▸ **WORK ORDER**
Exactly as written, retype all of the records that come next.

Items from a dataset
· · · · · · ·

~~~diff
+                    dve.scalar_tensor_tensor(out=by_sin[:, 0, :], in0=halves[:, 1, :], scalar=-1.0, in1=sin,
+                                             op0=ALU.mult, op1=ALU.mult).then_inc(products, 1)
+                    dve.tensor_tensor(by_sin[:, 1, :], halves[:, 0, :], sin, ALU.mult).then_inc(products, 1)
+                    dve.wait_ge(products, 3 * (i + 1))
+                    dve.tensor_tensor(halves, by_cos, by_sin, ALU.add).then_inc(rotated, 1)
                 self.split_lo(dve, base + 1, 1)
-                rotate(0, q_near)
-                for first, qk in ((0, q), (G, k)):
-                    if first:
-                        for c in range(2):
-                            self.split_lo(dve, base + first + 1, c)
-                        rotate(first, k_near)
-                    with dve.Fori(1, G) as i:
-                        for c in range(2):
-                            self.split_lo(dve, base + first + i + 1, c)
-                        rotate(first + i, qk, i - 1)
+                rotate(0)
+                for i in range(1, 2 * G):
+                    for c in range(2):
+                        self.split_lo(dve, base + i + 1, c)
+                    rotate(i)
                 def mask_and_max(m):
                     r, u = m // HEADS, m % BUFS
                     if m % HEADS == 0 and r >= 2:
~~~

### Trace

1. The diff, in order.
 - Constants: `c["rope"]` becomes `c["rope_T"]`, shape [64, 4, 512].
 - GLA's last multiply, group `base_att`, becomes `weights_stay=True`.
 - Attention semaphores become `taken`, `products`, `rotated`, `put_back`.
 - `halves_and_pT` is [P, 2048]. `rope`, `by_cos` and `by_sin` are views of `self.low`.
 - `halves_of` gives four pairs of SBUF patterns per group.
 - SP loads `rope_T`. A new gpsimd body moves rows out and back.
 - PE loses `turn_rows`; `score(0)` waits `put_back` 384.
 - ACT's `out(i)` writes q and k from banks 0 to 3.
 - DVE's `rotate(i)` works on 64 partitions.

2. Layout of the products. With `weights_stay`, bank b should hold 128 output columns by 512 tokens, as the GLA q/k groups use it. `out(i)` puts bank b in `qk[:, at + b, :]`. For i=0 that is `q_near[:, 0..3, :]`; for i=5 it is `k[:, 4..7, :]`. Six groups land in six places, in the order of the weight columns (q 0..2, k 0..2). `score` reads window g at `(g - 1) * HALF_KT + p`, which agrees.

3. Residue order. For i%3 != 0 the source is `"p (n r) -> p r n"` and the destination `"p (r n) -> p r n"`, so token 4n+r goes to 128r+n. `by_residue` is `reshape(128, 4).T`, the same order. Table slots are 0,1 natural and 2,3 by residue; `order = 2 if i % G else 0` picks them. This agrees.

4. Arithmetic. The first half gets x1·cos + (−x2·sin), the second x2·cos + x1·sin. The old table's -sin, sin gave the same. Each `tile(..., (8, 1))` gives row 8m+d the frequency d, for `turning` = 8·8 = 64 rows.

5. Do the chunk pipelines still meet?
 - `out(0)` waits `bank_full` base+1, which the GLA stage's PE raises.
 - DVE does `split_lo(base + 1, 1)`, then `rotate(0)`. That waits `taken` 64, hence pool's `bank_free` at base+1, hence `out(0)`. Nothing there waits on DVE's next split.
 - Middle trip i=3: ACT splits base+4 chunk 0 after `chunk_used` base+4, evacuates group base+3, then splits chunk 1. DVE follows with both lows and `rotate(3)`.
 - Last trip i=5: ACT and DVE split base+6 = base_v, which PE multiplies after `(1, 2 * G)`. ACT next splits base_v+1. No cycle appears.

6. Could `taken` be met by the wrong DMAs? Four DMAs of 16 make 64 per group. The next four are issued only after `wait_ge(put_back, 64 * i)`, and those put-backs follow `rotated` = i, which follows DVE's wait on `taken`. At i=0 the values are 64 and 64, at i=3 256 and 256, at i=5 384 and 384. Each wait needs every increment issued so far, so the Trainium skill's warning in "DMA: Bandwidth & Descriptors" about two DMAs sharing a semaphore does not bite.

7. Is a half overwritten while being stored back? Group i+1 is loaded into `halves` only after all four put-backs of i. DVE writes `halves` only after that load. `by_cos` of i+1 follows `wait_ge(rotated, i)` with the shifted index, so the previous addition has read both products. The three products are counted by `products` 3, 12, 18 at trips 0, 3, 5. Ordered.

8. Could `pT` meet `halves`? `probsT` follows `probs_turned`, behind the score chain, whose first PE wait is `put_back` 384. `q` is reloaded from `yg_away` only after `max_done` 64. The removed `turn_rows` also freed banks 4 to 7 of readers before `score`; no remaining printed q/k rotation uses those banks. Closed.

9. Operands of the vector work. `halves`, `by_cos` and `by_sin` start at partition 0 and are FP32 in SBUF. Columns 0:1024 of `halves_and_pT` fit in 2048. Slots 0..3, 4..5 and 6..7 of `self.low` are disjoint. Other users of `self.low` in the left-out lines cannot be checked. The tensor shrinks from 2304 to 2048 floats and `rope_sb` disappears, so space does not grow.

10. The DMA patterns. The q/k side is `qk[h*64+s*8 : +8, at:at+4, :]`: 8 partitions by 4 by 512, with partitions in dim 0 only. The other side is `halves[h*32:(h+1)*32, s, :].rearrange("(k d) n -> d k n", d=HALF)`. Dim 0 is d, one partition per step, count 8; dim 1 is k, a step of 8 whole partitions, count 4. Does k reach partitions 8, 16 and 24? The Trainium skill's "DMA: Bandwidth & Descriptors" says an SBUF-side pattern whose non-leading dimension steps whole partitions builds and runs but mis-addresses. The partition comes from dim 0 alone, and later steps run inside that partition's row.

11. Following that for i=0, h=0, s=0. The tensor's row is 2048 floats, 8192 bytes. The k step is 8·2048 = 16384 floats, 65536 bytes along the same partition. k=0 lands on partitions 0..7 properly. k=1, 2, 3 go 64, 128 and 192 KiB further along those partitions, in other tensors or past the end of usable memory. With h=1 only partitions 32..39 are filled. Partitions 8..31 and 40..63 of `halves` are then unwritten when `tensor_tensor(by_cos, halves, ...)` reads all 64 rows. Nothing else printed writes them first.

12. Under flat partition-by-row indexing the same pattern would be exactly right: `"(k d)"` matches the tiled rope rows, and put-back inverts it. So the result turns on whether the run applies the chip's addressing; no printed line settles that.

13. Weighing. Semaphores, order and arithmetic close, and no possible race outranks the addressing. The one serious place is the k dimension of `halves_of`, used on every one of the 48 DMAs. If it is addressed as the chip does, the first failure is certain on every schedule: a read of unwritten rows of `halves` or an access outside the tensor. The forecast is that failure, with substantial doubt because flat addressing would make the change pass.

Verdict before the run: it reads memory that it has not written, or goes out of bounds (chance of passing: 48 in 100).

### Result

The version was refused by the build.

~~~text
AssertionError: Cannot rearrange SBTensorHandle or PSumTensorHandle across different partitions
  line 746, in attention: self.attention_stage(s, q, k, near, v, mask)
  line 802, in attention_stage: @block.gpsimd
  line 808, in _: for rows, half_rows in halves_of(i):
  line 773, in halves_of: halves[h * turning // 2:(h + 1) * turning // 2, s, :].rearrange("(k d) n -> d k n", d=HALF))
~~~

· · · · · · ·

▸ **EXERCISE OUTPUT**
~~~diff
+                    dve.scalar_tensor_tensor(out=by_sin[:, 0, :], in0=halves[:, 1, :], scalar=-1.0, in1=sin,
+                                             op0=ALU.mult, op1=ALU.mult).then_inc(products, 1)
+                    dve.tensor_tensor(by_sin[:, 1, :], halves[:, 0, :], sin, ALU.mult).then_inc(products, 1)
+                    dve.wait_ge(products, 3 * (i + 1))
+                    dve.tensor_tensor(halves, by_cos, by_sin, ALU.add).then_inc(rotated, 1)
                 self.split_lo(dve, base + 1, 1)
-                rotate(0, q_near)
-                for first, qk in ((0, q), (G, k)):
-                    if first:
-                        for c in range(2):
-                            self.split_lo(dve, base + first + 1, c)
-                        rotate(first, k_near)
-                    with dve.Fori(1, G) as i:
-                        for c in range(2):
-                            self.split_lo(dve, base + first + i + 1, c)
-                        rotate(first + i, qk, i - 1)
+                rotate(0)
+                for i in range(1, 2 * G):
+                    for c in range(2):
+                        self.split_lo(dve, base + i + 1, c)
+                    rotate(i)
                 def mask_and_max(m):
                     r, u = m // HEADS, m % BUFS
                     if m % HEADS == 0 and r >= 2:
~~~

### Trace

1. The diff, in order.
 - Constants: `c["rope"]` becomes `c["rope_T"]`, shape [64, 4, 512].
 - GLA's last multiply, group `base_att`, becomes `weights_stay=True`.
 - Attention semaphores become `taken`, `products`, `rotated`, `put_back`.
 - `halves_and_pT` is [P, 2048]. `rope`, `by_cos` and `by_sin` are views of `self.low`.
 - `halves_of` gives four pairs of SBUF patterns per group.
 - SP loads `rope_T`. A new gpsimd body moves rows out and back.
 - PE loses `turn_rows`; `score(0)` waits `put_back` 384.
 - ACT's `out(i)` writes q and k from banks 0 to 3.
 - DVE's `rotate(i)` works on 64 partitions.

2. Layout of the products. With `weights_stay`, bank b should hold 128 output columns by 512 tokens, as the GLA q/k groups use it. `out(i)` puts bank b in `qk[:, at + b, :]`. For i=0 that is `q_near[:, 0..3, :]`; for i=5 it is `k[:, 4..7, :]`. Six groups land in six places, in the order of the weight columns (q 0..2, k 0..2). `score` reads window g at `(g - 1) * HALF_KT + p`, which agrees.

3. Residue order. For i%3 != 0 the source is `"p (n r) -> p r n"` and the destination `"p (r n) -> p r n"`, so token 4n+r goes to 128r+n. `by_residue` is `reshape(128, 4).T`, the same order. Table slots are 0,1 natural and 2,3 by residue; `order = 2 if i % G else 0` picks them. This agrees.

4. Arithmetic. The first half gets x1·cos + (−x2·sin), the second x2·cos + x1·sin. The old table's -sin, sin gave the same. Each `tile(..., (8, 1))` gives row 8m+d the frequency d, for `turning` = 8·8 = 64 rows.

5. Do the chunk pipelines still meet?
 - `out(0)` waits `bank_full` base+1, which the GLA stage's PE raises.
 - DVE does `split_lo(base + 1, 1)`, then `rotate(0)`. That waits `taken` 64, hence pool's `bank_free` at base+1, hence `out(0)`. Nothing there waits on DVE's next split.
 - Middle trip i=3: ACT splits base+4 chunk 0 after `chunk_used` base+4, evacuates group base+3, then splits chunk 1. DVE follows with both lows and `rotate(3)`.
 - Last trip i=5: ACT and DVE split base+6 = base_v, which PE multiplies after `(1, 2 * G)`. ACT next splits base_v+1. No cycle appears.

6. Could `taken` be met by the wrong DMAs? Four DMAs of 16 make 64 per group. The next four are issued only after `wait_ge(put_back, 64 * i)`, and those put-backs follow `rotated` = i, which follows DVE's wait on `taken`. At i=0 the values are 64 and 64, at i=3 256 and 256, at i=5 384 and 384. Each wait needs every increment issued so far, so the Trainium skill's warning in "DMA: Bandwidth & Descriptors" about two DMAs sharing a semaphore does not bite.

7. Is a half overwritten while being stored back? Group i+1 is loaded into `halves` only after all four put-backs of i. DVE writes `halves` only after that load. `by_cos` of i+1 follows `wait_ge(rotated, i)` with the shifted index, so the previous addition has read both products. The three products are counted by `products` 3, 12, 18 at trips 0, 3, 5. Ordered.

8. Could `pT` meet `halves`? `probsT` follows `probs_turned`, behind the score chain, whose first PE wait is `put_back` 384. `q` is reloaded from `yg_away` only after `max_done` 64. The removed `turn_rows` also freed banks 4 to 7 of readers before `score`; no remaining printed q/k rotation uses those banks. Closed.

9. Operands of the vector work. `halves`, `by_cos` and `by_sin` start at partition 0 and are FP32 in SBUF. Columns 0:1024 of `halves_and_pT` fit in 2048. Slots 0..3, 4..5 and 6..7 of `self.low` are disjoint. Other users of `self.low` in the left-out lines cannot be checked. The tensor shrinks from 2304 to 2048 floats and `rope_sb` disappears, so space does not grow.

10. The DMA patterns. The q/k side is `qk[h*64+s*8 : +8, at:at+4, :]`: 8 partitions by 4 by 512, with partitions in dim 0 only. The other side is `halves[h*32:(h+1)*32, s, :].rearrange("(k d) n -> d k n", d=HALF)`. Dim 0 is d, one partition per step, count 8; dim 1 is k, a step of 8 whole partitions, count 4. Does k reach partitions 8, 16 and 24? The Trainium skill's "DMA: Bandwidth & Descriptors" says an SBUF-side pattern whose non-leading dimension steps whole partitions builds and runs but mis-addresses. The partition comes from dim 0 alone, and later steps run inside that partition's row.

11. Following that for i=0, h=0, s=0. The tensor's row is 2048 floats, 8192 bytes. The k step is 8·2048 = 16384 floats, 65536 bytes along the same partition. k=0 lands on partitions 0..7 properly. k=1, 2, 3 go 64, 128 and 192 KiB further along those partitions, in other tensors or past the end of usable memory. With h=1 only partitions 32..39 are filled. Partitions 8..31 and 40..63 of `halves` are then unwritten when `tensor_tensor(by_cos, halves, ...)` reads all 64 rows. Nothing else printed writes them first.

12. Under flat partition-by-row indexing the same pattern would be exactly right: `"(k d)"` matches the tiled rope rows, and put-back inverts it. So the result turns on whether the run applies the chip's addressing; no printed line settles that.

13. Weighing. Semaphores, order and arithmetic close, and no possible race outranks the addressing. The one serious place is the k dimension of `halves_of`, used on every one of the 48 DMAs. If it is addressed as the chip does, the first failure is certain on every schedule: a read of unwritten rows of `halves` or an access outside the tensor. The forecast is that failure, with substantial doubt because flat addressing would make the change pass.

Verdict before the run: it reads memory that it has not written, or goes out of bounds (chance of passing: 48 in 100).

### Result

The version was refused by the build.

~~~text
AssertionError: Cannot rearrange SBTensorHandle or PSumTensorHandle across different partitions
  line 746, in attention: self.attention_stage(s, q, k, near, v, mask)
  line 802, in attention_stage: @block.gpsimd
  line 808, in _: for rows, half_rows in halves_of(i):
  line 773, in halves_of: halves[h * turning // 2:(h + 1) * turning // 2, s, :].rearrange("(k d) n -> d k n", d=HALF))
~~~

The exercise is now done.